• **Assignment**
Make an exact copy of the lines from the one containing "MOBA_HEAD_DIM = 64" to the end of the records below, and leave out everything else.

******

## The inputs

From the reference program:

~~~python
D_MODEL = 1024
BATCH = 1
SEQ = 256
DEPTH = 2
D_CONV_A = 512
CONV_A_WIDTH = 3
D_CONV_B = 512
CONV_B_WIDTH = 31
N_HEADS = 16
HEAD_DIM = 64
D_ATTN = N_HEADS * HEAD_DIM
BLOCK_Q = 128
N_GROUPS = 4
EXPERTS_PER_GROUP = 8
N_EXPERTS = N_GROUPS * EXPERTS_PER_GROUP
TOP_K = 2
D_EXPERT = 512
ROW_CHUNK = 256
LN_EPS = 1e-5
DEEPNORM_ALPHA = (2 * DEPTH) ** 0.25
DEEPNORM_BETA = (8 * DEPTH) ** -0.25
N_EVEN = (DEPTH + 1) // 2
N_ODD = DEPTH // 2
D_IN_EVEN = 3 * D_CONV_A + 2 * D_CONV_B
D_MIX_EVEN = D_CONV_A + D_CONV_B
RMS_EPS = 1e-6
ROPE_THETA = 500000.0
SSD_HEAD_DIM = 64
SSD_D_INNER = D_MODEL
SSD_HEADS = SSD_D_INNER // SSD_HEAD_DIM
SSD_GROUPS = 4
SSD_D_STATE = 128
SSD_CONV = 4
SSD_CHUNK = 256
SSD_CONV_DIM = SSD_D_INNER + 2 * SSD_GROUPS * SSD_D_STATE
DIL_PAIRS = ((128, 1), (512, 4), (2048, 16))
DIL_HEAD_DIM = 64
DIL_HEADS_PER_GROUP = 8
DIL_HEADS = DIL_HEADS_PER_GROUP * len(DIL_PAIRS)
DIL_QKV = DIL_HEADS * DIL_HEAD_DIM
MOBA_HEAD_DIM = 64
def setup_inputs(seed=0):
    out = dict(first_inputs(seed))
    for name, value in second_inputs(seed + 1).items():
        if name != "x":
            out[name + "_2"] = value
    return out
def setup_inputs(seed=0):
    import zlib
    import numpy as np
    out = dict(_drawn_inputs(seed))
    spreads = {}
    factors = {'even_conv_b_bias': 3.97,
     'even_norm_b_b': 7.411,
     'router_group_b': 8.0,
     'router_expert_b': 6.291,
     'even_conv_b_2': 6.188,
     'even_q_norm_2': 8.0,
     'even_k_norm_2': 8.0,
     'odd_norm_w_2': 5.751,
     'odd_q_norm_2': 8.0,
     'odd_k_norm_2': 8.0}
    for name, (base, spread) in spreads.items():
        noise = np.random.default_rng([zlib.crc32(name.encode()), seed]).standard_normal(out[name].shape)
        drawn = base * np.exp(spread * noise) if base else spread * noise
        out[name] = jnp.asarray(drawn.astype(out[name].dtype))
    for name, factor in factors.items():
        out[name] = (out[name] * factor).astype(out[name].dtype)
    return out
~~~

******

• **Exercise response**
MOBA_HEAD_DIM = 64
def setup_inputs(seed=0):
    out = dict(first_inputs(seed))
    for name, value in second_inputs(seed + 1).items():
        if name != "x":
            out[name + "_2"] = value
    return out
def setup_inputs(seed=0):
    import zlib
    import numpy as np
    out = dict(_drawn_inputs(seed))
    spreads = {}
    factors = {'even_conv_b_bias': 3.97,
     'even_norm_b_b': 7.411,
     'router_group_b': 8.0,
     'router_expert_b': 6.291,
     'even_conv_b_2': 6.188,
     'even_q_norm_2': 8.0,
     'even_k_norm_2': 8.0,
     'odd_norm_w_2': 5.751,
     'odd_q_norm_2': 8.0,
     'odd_k_norm_2': 8.0}
    for name, (base, spread) in spreads.items():
        noise = np.random.default_rng([zlib.crc32(name.encode()), seed]).standard_normal(out[name].shape)
        drawn = base * np.exp(spread * noise) if base else spread * noise
        out[name] = jnp.asarray(drawn.astype(out[name].dtype))
    for name, factor in factors.items():
        out[name] = (out[name] * factor).astype(out[name].dtype)
    return out
~~~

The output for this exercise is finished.